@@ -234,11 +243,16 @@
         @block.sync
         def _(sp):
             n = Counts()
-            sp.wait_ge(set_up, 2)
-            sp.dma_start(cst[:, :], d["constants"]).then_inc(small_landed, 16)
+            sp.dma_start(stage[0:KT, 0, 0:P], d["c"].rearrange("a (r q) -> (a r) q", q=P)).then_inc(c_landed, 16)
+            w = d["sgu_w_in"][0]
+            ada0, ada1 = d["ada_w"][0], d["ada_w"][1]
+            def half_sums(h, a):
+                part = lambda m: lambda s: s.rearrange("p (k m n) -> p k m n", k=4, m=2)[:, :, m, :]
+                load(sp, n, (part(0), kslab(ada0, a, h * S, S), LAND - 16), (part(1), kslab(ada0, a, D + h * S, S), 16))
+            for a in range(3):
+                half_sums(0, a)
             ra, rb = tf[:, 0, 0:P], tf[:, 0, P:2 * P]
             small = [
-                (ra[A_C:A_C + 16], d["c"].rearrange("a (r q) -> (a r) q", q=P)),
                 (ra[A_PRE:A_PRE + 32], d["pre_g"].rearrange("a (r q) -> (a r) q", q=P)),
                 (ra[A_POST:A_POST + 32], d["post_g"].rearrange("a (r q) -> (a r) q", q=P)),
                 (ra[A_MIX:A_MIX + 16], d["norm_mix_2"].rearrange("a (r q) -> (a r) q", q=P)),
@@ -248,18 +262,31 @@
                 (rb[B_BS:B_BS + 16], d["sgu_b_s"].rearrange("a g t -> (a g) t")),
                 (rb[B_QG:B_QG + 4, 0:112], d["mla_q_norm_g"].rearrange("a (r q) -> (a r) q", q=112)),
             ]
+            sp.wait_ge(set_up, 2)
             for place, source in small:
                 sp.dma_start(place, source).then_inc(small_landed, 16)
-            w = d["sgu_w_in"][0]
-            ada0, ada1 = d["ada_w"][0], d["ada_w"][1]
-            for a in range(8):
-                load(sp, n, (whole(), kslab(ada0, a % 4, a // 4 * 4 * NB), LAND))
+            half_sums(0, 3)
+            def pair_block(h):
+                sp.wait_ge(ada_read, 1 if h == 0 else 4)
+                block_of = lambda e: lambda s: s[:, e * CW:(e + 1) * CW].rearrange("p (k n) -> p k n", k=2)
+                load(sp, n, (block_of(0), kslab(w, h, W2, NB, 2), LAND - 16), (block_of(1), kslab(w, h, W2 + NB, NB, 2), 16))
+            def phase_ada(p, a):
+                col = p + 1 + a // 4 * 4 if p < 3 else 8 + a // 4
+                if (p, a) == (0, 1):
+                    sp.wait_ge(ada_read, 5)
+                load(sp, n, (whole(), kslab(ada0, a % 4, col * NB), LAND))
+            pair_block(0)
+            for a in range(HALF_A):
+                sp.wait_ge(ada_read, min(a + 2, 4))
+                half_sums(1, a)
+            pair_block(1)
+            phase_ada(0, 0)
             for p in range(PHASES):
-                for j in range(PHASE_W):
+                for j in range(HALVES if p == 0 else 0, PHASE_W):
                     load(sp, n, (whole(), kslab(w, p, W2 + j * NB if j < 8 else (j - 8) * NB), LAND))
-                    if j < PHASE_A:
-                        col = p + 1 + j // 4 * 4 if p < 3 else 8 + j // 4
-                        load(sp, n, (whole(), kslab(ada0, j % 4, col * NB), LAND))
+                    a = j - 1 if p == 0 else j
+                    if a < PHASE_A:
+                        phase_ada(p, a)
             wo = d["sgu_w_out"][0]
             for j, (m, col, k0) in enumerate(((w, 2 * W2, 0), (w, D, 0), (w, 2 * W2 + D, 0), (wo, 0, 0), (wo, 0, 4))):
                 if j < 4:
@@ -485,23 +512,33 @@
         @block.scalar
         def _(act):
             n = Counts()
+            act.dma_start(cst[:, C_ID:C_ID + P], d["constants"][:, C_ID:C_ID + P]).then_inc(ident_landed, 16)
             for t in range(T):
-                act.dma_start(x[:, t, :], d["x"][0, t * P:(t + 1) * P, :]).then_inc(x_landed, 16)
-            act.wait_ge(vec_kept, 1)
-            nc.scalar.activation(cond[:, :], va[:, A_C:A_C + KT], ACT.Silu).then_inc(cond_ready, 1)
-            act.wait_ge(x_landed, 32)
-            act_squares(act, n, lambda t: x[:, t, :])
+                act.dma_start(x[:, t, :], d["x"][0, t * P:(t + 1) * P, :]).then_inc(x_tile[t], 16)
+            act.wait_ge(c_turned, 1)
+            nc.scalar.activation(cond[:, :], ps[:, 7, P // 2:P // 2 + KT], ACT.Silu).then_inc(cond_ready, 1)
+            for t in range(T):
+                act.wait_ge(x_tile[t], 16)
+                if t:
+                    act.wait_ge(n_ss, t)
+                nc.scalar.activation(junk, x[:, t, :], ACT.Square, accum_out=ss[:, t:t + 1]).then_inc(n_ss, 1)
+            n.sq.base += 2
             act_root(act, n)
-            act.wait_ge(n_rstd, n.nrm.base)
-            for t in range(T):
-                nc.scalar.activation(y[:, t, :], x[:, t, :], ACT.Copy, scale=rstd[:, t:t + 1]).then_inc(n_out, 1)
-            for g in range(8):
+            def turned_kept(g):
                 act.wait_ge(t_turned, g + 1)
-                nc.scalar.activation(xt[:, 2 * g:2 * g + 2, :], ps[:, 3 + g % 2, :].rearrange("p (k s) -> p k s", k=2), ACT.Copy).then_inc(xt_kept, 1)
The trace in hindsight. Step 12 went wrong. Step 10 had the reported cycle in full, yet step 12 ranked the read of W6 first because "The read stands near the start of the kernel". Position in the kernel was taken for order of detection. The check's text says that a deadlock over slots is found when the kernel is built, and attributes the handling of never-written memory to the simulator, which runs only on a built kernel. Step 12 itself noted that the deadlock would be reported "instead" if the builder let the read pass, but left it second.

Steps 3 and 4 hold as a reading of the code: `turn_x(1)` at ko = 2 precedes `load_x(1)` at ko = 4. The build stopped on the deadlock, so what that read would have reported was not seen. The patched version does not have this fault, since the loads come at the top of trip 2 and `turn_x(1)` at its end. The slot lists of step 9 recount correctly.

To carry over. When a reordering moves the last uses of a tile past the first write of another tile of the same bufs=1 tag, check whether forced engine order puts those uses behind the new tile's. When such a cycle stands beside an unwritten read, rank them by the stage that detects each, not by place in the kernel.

◆ PROBLEM TO WORK ON: Transcribe the records in full, keeping every character as it is.

◆ OUTPUT:
@@ -234,11 +243,16 @@
         @block.sync
         def _(sp):
             n = Counts()
-            sp.wait_ge(set_up, 2)
-            sp.dma_start(cst[:, :], d["constants"]).then_inc(small_landed, 16)
+            sp.dma_start(stage[0:KT, 0, 0:P], d["c"].rearrange("a (r q) -> (a r) q", q=P)).then_inc(c_landed, 16)
+            w = d["sgu_w_in"][0]
+            ada0, ada1 = d["ada_w"][0], d["ada_w"][1]
+            def half_sums(h, a):
+                part = lambda m: lambda s: s.rearrange("p (k m n) -> p k m n", k=4, m=2)[:, :, m, :]
+                load(sp, n, (part(0), kslab(ada0, a, h * S, S), LAND - 16), (part(1), kslab(ada0, a, D + h * S, S), 16))
+            for a in range(3):
+                half_sums(0, a)
             ra, rb = tf[:, 0, 0:P], tf[:, 0, P:2 * P]
             small = [
-                (ra[A_C:A_C + 16], d["c"].rearrange("a (r q) -> (a r) q", q=P)),
                 (ra[A_PRE:A_PRE + 32], d["pre_g"].rearrange("a (r q) -> (a r) q", q=P)),
                 (ra[A_POST:A_POST + 32], d["post_g"].rearrange("a (r q) -> (a r) q", q=P)),
                 (ra[A_MIX:A_MIX + 16], d["norm_mix_2"].rearrange("a (r q) -> (a r) q", q=P)),
@@ -248,18 +262,31 @@
                 (rb[B_BS:B_BS + 16], d["sgu_b_s"].rearrange("a g t -> (a g) t")),
                 (rb[B_QG:B_QG + 4, 0:112], d["mla_q_norm_g"].rearrange("a (r q) -> (a r) q", q=112)),
             ]
+            sp.wait_ge(set_up, 2)
             for place, source in small:
                 sp.dma_start(place, source).then_inc(small_landed, 16)
-            w = d["sgu_w_in"][0]
-            ada0, ada1 = d["ada_w"][0], d["ada_w"][1]
-            for a in range(8):
-                load(sp, n, (whole(), kslab(ada0, a % 4, a // 4 * 4 * NB), LAND))
+            half_sums(0, 3)
+            def pair_block(h):
+                sp.wait_ge(ada_read, 1 if h == 0 else 4)
+                block_of = lambda e: lambda s: s[:, e * CW:(e + 1) * CW].rearrange("p (k n) -> p k n", k=2)
+                load(sp, n, (block_of(0), kslab(w, h, W2, NB, 2), LAND - 16), (block_of(1), kslab(w, h, W2 + NB, NB, 2), 16))
+            def phase_ada(p, a):
+                col = p + 1 + a // 4 * 4 if p < 3 else 8 + a // 4
+                if (p, a) == (0, 1):
+                    sp.wait_ge(ada_read, 5)
+                load(sp, n, (whole(), kslab(ada0, a % 4, col * NB), LAND))
+            pair_block(0)
+            for a in range(HALF_A):
+                sp.wait_ge(ada_read, min(a + 2, 4))
+                half_sums(1, a)
+            pair_block(1)
+            phase_ada(0, 0)
             for p in range(PHASES):
-                for j in range(PHASE_W):
+                for j in range(HALVES if p == 0 else 0, PHASE_W):
                     load(sp, n, (whole(), kslab(w, p, W2 + j * NB if j < 8 else (j - 8) * NB), LAND))
-                    if j < PHASE_A:
-                        col = p + 1 + j // 4 * 4 if p < 3 else 8 + j // 4
-                        load(sp, n, (whole(), kslab(ada0, j % 4, col * NB), LAND))
+                    a = j - 1 if p == 0 else j
+                    if a < PHASE_A:
+                        phase_ada(p, a)
             wo = d["sgu_w_out"][0]
             for j, (m, col, k0) in enumerate(((w, 2 * W2, 0), (w, D, 0), (w, 2 * W2 + D, 0), (wo, 0, 0), (wo, 0, 4))):
                 if j < 4:
@@ -485,23 +512,33 @@
         @block.scalar
         def _(act):
             n = Counts()
+            act.dma_start(cst[:, C_ID:C_ID + P], d["constants"][:, C_ID:C_ID + P]).then_inc(ident_landed, 16)
             for t in range(T):
-                act.dma_start(x[:, t, :], d["x"][0, t * P:(t + 1) * P, :]).then_inc(x_landed, 16)
-            act.wait_ge(vec_kept, 1)
-            nc.scalar.activation(cond[:, :], va[:, A_C:A_C + KT], ACT.Silu).then_inc(cond_ready, 1)
-            act.wait_ge(x_landed, 32)
-            act_squares(act, n, lambda t: x[:, t, :])
+                act.dma_start(x[:, t, :], d["x"][0, t * P:(t + 1) * P, :]).then_inc(x_tile[t], 16)
+            act.wait_ge(c_turned, 1)
+            nc.scalar.activation(cond[:, :], ps[:, 7, P // 2:P // 2 + KT], ACT.Silu).then_inc(cond_ready, 1)
+            for t in range(T):
+                act.wait_ge(x_tile[t], 16)
+                if t:
+                    act.wait_ge(n_ss, t)
+                nc.scalar.activation(junk, x[:, t, :], ACT.Square, accum_out=ss[:, t:t + 1]).then_inc(n_ss, 1)
+            n.sq.base += 2
             act_root(act, n)
-            act.wait_ge(n_rstd, n.nrm.base)
-            for t in range(T):
-                nc.scalar.activation(y[:, t, :], x[:, t, :], ACT.Copy, scale=rstd[:, t:t + 1]).then_inc(n_out, 1)
-            for g in range(8):
+            def turned_kept(g):
                 act.wait_ge(t_turned, g + 1)
-                nc.scalar.activation(xt[:, 2 * g:2 * g + 2, :], ps[:, 3 + g % 2, :].rearrange("p (k s) -> p k s", k=2), ACT.Copy).then_inc(xt_kept, 1)
The trace in hindsight. Step 12 went wrong. Step 10 had the reported cycle in full, yet step 12 ranked the read of W6 first because "The read stands near the start of the kernel". Position in the kernel was taken for order of detection. The check's text says that a deadlock over slots is found when the kernel is built, and attributes the handling of never-written memory to the simulator, which runs only on a built kernel. Step 12 itself noted that the deadlock would be reported "instead" if the builder let the read pass, but left it second.

Steps 3 and 4 hold as a reading of the code: `turn_x(1)` at ko = 2 precedes `load_x(1)` at ko = 4. The build stopped on the deadlock, so what that read would have reported was not seen. The patched version does not have this fault, since the loads come at the top of trip 2 and `turn_x(1)` at its end. The slot lists of step 9 recount correctly.

To carry over. When a reordering moves the last uses of a tile past the first write of another tile of the same bufs=1 tag, check whether forced engine order puts those uses behind the new tile's. When such a cycle stands beside an unwritten read, rank them by the stage that detects each, not by place in the kernel.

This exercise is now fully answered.